"""
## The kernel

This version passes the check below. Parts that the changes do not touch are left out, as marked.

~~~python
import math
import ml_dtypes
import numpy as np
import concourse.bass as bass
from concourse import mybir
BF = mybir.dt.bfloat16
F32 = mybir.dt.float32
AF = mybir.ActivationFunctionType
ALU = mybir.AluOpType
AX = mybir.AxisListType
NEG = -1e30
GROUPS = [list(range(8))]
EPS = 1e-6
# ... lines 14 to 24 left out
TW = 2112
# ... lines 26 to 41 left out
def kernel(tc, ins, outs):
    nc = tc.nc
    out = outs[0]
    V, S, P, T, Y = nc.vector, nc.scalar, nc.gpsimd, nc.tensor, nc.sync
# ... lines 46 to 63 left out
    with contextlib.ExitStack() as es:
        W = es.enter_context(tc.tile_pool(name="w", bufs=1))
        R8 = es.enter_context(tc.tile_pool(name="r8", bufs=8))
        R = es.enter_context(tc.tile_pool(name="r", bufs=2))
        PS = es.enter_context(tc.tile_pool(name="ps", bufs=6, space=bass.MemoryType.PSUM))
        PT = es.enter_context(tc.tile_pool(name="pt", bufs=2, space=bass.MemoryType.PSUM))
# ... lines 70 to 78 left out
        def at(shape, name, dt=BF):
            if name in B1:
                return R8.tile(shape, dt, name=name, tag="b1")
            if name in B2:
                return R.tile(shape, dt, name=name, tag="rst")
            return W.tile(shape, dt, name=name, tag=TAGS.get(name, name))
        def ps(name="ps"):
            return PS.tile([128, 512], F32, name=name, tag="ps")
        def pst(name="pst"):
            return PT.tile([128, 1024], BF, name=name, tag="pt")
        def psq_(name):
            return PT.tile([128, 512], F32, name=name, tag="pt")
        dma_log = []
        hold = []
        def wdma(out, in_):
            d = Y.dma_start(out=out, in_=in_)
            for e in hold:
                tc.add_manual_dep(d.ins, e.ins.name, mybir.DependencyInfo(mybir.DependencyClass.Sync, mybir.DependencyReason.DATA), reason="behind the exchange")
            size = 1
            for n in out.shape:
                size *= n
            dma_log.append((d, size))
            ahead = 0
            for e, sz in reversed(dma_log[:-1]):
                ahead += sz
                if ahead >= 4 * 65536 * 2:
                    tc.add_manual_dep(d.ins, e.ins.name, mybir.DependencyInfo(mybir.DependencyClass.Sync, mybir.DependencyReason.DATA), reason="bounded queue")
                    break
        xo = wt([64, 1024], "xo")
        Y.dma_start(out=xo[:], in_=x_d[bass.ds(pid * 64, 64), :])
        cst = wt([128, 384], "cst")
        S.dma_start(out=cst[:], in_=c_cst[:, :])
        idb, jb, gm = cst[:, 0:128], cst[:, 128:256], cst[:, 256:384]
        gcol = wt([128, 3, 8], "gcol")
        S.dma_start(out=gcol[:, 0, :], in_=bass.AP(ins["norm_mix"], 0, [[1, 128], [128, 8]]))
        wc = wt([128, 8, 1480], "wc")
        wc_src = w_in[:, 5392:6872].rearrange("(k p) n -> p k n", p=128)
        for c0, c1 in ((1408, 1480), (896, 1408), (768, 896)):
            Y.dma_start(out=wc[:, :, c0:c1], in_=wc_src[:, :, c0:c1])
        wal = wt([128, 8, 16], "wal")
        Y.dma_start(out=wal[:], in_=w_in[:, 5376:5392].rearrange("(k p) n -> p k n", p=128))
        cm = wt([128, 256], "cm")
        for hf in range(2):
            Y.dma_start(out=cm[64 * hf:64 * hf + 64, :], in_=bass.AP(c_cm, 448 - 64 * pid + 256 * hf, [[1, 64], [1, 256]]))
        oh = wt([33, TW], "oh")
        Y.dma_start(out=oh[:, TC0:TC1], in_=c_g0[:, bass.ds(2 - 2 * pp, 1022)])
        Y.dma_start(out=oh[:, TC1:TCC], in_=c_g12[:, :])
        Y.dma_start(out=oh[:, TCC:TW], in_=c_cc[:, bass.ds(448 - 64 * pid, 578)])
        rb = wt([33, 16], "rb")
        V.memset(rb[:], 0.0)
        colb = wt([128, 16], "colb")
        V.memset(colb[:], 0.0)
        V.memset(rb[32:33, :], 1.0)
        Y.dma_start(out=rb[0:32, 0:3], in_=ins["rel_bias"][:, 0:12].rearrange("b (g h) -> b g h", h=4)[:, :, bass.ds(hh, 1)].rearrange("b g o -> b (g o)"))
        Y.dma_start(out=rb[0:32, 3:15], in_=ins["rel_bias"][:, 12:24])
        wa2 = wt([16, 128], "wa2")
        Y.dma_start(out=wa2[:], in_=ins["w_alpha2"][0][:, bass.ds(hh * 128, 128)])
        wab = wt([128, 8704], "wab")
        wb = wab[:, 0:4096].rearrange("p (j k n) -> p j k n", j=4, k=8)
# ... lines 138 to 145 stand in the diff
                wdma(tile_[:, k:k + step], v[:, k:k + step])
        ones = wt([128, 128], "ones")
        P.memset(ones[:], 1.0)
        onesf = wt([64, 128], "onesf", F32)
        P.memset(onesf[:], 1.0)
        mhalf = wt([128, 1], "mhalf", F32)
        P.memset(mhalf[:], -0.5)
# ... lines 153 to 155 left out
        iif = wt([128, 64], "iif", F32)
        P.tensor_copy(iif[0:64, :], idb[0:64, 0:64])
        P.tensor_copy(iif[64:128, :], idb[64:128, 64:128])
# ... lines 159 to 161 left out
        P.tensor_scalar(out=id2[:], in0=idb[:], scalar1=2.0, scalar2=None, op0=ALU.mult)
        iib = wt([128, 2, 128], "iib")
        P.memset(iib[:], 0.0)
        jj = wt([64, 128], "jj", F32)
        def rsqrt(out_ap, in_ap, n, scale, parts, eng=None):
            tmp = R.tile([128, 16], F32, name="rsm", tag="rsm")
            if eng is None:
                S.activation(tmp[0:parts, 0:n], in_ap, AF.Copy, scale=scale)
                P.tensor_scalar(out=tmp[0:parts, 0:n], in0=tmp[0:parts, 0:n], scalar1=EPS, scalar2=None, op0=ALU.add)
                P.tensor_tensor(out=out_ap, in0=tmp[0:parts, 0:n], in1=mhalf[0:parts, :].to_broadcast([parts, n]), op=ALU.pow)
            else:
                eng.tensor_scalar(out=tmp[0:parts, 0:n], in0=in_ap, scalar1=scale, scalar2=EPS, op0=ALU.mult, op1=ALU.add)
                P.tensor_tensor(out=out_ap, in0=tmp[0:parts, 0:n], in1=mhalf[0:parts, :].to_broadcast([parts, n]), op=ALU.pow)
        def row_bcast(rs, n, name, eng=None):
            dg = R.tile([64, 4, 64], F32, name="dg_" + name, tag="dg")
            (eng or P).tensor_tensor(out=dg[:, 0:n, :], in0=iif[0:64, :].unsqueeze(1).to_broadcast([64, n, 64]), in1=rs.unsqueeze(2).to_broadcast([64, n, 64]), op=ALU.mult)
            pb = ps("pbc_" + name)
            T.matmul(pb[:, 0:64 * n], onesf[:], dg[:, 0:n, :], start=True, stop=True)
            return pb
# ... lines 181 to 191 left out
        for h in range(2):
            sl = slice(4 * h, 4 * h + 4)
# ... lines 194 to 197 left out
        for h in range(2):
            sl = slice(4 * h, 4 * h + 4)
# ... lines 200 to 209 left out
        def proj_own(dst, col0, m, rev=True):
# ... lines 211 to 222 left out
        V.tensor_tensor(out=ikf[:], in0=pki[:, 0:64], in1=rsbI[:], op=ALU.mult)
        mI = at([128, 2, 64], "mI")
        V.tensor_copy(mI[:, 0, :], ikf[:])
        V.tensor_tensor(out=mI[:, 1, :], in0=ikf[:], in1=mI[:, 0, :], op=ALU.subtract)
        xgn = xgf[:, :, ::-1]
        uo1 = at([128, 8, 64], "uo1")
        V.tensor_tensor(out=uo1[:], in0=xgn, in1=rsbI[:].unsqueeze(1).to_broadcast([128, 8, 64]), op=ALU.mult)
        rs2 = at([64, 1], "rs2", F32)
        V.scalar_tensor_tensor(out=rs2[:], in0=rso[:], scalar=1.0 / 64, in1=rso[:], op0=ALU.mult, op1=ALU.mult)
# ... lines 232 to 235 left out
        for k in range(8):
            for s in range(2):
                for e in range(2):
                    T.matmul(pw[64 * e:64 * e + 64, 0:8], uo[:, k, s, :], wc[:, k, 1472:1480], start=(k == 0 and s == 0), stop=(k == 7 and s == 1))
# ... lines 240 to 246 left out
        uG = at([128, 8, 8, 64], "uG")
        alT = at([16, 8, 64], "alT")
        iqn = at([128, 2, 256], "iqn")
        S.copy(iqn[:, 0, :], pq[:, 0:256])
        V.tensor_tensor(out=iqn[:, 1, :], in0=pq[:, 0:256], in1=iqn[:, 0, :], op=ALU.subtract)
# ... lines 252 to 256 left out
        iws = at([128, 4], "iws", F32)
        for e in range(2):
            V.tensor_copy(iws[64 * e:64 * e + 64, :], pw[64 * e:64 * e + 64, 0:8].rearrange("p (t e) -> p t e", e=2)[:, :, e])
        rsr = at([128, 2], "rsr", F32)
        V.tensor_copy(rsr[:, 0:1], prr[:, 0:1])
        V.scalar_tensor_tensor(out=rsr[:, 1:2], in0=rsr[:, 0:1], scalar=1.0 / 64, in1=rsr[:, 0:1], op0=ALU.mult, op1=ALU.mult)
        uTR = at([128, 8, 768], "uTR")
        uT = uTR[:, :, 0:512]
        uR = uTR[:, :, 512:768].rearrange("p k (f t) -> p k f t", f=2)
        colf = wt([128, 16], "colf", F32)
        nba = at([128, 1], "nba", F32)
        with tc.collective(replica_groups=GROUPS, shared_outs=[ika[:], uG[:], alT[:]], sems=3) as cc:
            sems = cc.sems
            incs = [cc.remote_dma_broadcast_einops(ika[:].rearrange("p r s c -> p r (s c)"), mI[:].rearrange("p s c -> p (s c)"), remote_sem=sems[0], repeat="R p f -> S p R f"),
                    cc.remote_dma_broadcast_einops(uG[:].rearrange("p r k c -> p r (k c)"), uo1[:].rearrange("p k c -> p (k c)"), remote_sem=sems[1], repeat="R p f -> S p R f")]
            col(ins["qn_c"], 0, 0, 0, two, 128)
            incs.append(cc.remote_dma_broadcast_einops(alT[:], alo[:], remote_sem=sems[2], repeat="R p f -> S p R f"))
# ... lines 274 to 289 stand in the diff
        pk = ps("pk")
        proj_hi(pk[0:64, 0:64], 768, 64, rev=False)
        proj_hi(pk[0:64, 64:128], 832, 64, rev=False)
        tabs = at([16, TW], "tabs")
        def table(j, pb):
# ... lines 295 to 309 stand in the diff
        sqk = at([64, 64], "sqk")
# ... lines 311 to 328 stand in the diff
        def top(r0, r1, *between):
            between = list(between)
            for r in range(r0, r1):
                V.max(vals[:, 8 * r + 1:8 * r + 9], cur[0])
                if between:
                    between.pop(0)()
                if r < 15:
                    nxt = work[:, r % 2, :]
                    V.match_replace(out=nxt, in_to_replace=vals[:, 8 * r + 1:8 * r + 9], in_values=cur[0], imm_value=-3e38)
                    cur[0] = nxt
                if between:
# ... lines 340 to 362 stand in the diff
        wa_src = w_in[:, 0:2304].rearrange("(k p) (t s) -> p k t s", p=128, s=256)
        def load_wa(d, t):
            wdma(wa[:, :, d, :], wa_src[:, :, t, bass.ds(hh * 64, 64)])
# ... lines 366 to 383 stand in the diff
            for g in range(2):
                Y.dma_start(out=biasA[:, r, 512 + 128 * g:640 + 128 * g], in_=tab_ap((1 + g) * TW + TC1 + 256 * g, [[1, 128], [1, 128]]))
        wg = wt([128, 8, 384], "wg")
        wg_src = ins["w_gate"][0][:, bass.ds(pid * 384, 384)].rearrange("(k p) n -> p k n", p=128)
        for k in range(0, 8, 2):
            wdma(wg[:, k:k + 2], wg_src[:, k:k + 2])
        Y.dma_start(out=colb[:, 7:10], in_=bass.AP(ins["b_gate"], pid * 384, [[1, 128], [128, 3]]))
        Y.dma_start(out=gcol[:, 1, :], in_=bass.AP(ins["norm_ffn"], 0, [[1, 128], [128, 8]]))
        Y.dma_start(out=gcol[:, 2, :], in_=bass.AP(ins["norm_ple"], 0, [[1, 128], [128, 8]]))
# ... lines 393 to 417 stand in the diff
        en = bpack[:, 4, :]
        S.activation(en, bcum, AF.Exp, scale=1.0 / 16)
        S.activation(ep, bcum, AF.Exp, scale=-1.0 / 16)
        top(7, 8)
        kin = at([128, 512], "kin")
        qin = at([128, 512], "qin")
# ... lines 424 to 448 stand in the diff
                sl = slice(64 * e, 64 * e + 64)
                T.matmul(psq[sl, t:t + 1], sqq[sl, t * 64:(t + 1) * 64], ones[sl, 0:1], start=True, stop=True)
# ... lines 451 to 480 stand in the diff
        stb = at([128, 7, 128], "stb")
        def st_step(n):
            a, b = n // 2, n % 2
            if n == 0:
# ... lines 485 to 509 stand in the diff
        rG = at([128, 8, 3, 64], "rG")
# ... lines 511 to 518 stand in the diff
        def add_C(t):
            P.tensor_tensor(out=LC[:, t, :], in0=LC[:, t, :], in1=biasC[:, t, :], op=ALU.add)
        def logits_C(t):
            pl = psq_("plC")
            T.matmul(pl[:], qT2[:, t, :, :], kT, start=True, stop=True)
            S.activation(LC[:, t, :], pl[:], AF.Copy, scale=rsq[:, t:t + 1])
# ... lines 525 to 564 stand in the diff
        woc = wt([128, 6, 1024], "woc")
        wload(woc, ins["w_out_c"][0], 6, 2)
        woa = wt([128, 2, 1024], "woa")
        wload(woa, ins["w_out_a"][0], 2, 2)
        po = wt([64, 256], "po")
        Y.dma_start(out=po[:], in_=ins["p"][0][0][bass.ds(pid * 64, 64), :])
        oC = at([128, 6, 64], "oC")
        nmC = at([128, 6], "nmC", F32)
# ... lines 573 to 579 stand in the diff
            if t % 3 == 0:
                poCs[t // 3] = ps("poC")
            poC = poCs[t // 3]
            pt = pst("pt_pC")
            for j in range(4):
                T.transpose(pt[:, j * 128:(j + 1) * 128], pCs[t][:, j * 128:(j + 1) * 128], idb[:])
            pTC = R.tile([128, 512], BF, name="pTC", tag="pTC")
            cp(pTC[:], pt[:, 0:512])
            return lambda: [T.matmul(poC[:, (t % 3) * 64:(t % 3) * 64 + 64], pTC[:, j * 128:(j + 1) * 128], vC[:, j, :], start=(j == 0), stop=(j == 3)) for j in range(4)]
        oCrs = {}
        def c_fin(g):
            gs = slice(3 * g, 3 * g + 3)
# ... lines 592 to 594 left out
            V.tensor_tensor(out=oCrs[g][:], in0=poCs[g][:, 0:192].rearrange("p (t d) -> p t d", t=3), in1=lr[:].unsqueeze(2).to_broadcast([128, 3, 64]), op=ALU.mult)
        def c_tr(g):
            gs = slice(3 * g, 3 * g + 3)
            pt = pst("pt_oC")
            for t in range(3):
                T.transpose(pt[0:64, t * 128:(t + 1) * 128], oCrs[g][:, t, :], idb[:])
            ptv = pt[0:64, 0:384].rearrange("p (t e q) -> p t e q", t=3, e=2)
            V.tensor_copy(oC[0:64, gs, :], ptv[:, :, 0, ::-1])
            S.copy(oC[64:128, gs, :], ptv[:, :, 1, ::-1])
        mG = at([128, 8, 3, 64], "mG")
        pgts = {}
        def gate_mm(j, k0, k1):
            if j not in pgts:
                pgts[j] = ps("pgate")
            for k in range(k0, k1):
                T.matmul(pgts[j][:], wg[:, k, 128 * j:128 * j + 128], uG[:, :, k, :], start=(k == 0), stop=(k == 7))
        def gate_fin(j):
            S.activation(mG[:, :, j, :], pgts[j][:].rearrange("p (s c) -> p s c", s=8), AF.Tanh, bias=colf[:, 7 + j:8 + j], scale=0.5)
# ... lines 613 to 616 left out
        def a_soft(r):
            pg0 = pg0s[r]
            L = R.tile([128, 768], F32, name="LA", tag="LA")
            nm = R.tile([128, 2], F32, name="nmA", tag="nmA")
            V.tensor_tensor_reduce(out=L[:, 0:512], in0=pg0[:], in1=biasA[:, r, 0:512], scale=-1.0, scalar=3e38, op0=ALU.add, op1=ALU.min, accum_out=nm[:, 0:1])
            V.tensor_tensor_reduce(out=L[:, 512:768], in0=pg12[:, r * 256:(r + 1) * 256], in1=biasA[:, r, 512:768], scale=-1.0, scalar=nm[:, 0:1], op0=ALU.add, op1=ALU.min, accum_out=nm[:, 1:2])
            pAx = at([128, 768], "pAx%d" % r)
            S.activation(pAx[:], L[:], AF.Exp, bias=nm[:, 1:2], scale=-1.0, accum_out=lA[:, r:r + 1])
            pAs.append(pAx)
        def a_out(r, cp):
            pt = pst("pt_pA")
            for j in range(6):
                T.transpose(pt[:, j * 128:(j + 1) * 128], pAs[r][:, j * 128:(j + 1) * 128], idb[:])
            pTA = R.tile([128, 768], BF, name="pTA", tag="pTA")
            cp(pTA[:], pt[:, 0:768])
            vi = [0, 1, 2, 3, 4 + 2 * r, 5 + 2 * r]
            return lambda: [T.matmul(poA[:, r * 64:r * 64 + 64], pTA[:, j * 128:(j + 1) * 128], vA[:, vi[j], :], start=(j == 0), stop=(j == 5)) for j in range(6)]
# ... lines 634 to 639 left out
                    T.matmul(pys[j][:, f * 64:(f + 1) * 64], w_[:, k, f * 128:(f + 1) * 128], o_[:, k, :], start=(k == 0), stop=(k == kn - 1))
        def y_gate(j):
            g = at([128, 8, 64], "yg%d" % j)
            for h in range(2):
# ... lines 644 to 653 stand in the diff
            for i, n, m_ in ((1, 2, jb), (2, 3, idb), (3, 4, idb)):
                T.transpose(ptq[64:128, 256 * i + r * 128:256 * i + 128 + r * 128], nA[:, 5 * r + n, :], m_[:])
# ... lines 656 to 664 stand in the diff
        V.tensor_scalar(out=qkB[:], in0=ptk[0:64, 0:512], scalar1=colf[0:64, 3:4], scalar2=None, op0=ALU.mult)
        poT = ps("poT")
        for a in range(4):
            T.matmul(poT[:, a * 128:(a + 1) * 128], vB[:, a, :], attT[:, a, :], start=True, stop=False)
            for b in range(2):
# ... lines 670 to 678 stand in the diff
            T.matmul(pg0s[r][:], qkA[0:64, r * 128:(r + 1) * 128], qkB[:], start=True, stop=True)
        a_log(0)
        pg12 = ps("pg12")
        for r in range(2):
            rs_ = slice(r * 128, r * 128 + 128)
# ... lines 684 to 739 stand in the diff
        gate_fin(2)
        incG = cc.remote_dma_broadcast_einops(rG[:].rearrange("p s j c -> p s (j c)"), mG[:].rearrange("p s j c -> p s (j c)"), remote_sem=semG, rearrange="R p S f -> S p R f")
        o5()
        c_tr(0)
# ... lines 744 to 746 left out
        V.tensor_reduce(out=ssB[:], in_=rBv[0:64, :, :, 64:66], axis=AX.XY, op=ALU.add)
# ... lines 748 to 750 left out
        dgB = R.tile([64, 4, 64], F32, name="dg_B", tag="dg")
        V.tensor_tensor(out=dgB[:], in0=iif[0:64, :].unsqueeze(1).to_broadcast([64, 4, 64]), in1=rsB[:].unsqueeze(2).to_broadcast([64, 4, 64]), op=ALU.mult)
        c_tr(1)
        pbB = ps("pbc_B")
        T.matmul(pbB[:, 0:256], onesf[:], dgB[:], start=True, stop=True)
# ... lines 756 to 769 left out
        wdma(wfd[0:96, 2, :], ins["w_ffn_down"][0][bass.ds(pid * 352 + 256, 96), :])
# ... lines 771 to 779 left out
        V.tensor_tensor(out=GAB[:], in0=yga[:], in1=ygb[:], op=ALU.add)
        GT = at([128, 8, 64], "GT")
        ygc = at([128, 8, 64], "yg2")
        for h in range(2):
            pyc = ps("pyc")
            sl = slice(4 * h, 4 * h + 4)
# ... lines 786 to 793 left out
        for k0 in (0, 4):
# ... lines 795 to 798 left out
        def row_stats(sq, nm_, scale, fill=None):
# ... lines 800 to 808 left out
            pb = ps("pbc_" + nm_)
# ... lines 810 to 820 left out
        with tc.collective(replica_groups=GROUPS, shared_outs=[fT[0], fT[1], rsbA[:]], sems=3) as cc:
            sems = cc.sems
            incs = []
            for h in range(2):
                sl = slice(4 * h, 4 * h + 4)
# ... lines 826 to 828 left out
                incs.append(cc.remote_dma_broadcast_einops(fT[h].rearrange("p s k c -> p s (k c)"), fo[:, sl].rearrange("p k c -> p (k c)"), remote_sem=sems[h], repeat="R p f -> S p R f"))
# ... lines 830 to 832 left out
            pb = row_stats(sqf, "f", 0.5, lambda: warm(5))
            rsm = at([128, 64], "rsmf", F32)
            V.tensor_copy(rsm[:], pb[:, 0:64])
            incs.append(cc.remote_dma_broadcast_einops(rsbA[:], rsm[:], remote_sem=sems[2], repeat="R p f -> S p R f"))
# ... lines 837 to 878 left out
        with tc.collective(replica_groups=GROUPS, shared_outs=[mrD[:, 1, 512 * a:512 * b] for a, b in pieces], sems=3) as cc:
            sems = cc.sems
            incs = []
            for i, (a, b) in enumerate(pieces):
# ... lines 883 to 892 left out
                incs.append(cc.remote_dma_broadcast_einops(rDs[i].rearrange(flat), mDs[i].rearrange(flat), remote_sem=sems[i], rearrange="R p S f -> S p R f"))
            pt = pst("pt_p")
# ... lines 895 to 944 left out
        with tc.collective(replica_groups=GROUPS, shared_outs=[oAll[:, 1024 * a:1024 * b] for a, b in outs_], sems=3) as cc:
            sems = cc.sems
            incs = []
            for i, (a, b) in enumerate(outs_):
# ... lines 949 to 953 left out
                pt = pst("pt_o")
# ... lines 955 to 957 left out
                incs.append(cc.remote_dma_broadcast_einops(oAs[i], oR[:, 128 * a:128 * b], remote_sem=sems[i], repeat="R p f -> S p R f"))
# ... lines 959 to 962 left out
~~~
"""
◆ TO DO:
Look for the string "oCrs" in the records, and copy every line where it is found.

◆ ANSWER TO THIS EXERCISE:
        oCrs = {}
            V.tensor_tensor(out=oCrs[g][:], in0=poCs[g][:, 0:192].rearrange("p (t d) -> p t d", t=3), in1=lr[:].unsqueeze(2).to_broadcast([128, 3, 64]), op=ALU.mult)
                T.transpose(pt[0:64, t * 128:(t + 1) * 128], oCrs[g][:, t, :], idb[:])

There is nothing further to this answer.